◆ **How to complete this task**
Would you please transcribe, exactly as written, the lines of the entries below starting at the one that holds "57%, 56%, 12% |" and ending at the one that holds "5%, ACT 5% |", both included?

Top of Input data

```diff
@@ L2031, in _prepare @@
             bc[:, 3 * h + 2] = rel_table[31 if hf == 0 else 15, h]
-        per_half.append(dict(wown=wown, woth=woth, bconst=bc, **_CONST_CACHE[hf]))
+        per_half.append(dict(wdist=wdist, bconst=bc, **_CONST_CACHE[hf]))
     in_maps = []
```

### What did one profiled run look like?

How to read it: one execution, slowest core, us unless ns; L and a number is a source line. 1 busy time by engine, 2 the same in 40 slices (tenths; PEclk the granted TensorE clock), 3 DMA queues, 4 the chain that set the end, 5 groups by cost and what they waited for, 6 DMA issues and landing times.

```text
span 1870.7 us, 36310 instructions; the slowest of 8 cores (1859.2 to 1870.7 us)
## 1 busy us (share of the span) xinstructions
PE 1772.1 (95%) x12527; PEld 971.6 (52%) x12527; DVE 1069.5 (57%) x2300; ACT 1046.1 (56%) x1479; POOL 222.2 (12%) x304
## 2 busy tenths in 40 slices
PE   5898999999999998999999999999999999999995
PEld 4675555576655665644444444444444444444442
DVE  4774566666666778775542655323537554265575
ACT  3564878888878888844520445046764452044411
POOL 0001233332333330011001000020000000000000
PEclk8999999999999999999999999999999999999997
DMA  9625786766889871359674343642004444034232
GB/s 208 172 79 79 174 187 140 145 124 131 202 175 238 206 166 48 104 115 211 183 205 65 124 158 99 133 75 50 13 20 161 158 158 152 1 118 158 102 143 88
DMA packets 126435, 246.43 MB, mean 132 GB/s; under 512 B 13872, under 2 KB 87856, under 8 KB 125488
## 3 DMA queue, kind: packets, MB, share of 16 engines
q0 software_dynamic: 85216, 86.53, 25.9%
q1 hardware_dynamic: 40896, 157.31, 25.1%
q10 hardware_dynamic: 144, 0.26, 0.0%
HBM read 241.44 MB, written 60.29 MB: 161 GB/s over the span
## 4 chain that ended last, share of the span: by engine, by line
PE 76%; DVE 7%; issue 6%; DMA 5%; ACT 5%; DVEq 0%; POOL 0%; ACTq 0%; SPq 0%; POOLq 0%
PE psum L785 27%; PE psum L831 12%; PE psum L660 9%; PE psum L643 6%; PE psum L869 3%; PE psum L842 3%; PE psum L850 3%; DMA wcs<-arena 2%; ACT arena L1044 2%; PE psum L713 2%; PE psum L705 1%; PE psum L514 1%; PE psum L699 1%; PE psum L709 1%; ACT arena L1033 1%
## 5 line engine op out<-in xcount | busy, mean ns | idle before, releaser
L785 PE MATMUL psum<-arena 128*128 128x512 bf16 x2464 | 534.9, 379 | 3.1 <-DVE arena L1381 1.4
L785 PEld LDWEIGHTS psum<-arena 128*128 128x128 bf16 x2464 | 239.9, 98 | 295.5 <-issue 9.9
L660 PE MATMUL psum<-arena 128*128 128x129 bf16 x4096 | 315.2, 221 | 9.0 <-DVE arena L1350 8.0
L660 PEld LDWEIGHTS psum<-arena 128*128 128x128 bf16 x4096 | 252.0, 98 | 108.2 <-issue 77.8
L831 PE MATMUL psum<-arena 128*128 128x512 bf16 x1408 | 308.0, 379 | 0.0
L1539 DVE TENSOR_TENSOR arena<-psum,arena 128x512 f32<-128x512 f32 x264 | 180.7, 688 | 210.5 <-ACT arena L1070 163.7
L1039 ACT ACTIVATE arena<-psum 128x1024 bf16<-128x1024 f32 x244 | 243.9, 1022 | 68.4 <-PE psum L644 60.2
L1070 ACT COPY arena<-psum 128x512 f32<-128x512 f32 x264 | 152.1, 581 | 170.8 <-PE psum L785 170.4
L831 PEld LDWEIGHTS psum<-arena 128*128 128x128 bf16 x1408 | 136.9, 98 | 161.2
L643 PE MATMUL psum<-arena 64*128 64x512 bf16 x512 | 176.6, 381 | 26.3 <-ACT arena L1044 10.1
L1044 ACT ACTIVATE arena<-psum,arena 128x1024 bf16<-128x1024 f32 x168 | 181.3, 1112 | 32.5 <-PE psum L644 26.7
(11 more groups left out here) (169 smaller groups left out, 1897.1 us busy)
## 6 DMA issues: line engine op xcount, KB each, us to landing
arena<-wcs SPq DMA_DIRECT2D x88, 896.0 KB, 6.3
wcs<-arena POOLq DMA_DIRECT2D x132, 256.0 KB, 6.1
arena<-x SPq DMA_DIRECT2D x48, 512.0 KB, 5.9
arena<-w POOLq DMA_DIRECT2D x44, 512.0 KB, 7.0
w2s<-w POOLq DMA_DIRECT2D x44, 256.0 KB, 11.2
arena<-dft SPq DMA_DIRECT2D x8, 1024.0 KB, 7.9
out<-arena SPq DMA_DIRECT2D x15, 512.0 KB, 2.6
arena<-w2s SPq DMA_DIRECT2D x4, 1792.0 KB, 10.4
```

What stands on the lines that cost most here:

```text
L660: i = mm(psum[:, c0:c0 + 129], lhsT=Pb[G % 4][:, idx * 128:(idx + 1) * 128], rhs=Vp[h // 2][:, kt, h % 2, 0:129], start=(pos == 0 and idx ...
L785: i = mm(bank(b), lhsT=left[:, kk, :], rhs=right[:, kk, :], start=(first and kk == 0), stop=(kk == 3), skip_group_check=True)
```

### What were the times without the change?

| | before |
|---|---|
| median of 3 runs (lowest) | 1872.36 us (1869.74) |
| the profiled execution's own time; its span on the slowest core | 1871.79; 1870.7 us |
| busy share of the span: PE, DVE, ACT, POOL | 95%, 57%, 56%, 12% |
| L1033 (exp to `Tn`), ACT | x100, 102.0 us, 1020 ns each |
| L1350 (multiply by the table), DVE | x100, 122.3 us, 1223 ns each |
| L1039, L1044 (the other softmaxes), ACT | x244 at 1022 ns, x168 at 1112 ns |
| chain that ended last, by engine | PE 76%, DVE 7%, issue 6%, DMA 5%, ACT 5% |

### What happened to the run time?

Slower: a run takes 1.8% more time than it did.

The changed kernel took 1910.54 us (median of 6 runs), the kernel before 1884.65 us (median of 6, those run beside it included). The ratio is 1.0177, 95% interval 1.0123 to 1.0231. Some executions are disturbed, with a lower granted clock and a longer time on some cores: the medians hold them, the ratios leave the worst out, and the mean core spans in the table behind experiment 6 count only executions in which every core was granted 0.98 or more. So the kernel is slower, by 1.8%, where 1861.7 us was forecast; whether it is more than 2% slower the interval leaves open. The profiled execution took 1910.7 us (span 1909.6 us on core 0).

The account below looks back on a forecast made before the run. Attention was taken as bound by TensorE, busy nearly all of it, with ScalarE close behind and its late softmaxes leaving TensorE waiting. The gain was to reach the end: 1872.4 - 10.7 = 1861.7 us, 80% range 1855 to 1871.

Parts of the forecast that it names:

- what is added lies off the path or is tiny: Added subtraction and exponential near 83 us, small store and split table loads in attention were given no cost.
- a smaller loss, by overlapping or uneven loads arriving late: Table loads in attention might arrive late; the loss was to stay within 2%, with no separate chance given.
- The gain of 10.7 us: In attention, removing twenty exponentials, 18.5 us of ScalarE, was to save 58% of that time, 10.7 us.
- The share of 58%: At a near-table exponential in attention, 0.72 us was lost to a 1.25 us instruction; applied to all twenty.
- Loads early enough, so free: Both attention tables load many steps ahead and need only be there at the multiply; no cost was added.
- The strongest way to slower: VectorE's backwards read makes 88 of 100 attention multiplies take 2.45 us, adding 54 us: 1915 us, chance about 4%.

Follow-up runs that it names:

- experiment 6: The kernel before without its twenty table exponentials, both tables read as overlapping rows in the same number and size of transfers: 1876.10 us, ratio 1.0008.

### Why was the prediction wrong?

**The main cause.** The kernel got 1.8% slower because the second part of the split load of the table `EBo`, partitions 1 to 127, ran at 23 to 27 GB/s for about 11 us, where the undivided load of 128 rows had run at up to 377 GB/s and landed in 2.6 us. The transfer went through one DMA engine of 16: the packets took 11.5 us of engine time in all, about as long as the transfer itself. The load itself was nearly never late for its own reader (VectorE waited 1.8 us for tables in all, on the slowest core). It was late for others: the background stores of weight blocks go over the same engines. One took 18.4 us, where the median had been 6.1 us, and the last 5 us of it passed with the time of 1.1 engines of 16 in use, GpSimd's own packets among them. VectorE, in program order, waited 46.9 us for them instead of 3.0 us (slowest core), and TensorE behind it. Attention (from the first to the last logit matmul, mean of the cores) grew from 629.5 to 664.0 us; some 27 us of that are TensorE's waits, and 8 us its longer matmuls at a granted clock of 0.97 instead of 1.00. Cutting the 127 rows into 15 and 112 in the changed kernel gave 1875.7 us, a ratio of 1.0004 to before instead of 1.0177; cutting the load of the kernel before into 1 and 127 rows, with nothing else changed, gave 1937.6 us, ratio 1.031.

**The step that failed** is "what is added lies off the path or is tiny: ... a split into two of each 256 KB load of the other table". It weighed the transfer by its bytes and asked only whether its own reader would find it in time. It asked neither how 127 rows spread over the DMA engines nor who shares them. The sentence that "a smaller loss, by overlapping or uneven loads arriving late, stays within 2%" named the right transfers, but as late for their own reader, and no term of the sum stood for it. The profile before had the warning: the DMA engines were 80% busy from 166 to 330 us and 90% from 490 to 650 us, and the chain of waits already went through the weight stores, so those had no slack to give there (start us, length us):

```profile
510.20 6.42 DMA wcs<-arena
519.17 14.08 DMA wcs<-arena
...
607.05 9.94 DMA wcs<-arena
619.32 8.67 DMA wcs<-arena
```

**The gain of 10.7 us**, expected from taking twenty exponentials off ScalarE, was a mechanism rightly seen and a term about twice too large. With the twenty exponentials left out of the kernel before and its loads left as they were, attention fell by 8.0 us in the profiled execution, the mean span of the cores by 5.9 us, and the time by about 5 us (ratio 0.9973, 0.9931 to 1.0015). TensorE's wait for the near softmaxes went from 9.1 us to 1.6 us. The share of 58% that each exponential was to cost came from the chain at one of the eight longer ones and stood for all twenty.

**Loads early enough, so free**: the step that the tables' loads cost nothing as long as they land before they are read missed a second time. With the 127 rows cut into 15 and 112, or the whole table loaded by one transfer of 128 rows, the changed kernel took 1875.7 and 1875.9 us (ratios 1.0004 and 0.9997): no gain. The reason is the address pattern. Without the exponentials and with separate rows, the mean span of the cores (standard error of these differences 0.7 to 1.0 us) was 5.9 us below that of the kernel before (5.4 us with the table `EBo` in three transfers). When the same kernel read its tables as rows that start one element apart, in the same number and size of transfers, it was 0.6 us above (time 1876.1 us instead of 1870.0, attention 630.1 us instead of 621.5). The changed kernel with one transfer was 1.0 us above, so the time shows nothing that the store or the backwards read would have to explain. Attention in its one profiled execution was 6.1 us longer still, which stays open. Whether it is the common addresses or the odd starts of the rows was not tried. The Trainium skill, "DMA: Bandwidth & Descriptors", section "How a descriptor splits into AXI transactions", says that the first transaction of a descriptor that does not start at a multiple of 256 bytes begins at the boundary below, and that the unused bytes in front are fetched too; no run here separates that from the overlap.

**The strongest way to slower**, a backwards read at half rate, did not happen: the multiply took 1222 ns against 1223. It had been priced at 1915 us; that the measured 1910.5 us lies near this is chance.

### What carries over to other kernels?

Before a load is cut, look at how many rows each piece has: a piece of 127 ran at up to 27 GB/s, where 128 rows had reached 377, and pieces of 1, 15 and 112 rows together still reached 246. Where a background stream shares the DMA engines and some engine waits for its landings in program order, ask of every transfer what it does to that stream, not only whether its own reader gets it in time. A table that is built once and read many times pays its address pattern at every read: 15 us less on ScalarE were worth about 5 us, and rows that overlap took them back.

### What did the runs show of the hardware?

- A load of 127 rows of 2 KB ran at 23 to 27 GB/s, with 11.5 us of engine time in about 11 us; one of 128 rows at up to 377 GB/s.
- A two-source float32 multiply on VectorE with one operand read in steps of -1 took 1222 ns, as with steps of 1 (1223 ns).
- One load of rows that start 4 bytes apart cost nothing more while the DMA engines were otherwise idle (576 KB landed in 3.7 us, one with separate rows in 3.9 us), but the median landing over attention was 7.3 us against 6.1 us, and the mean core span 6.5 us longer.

Bottom of Input data

◆ **Response**
| busy share of the span: PE, DVE, ACT, POOL | 95%, 57%, 56%, 12% |
| L1033 (exp to `Tn`), ACT | x100, 102.0 us, 1020 ns each |
| L1350 (multiply by the table), DVE | x100, 122.3 us, 1223 ns each |
| L1039, L1044 (the other softmaxes), ACT | x244 at 1022 ns, x168 at 1112 ns |
| chain that ended last, by engine | PE 76%, DVE 7%, issue 6%, DMA 5%, ACT 5% |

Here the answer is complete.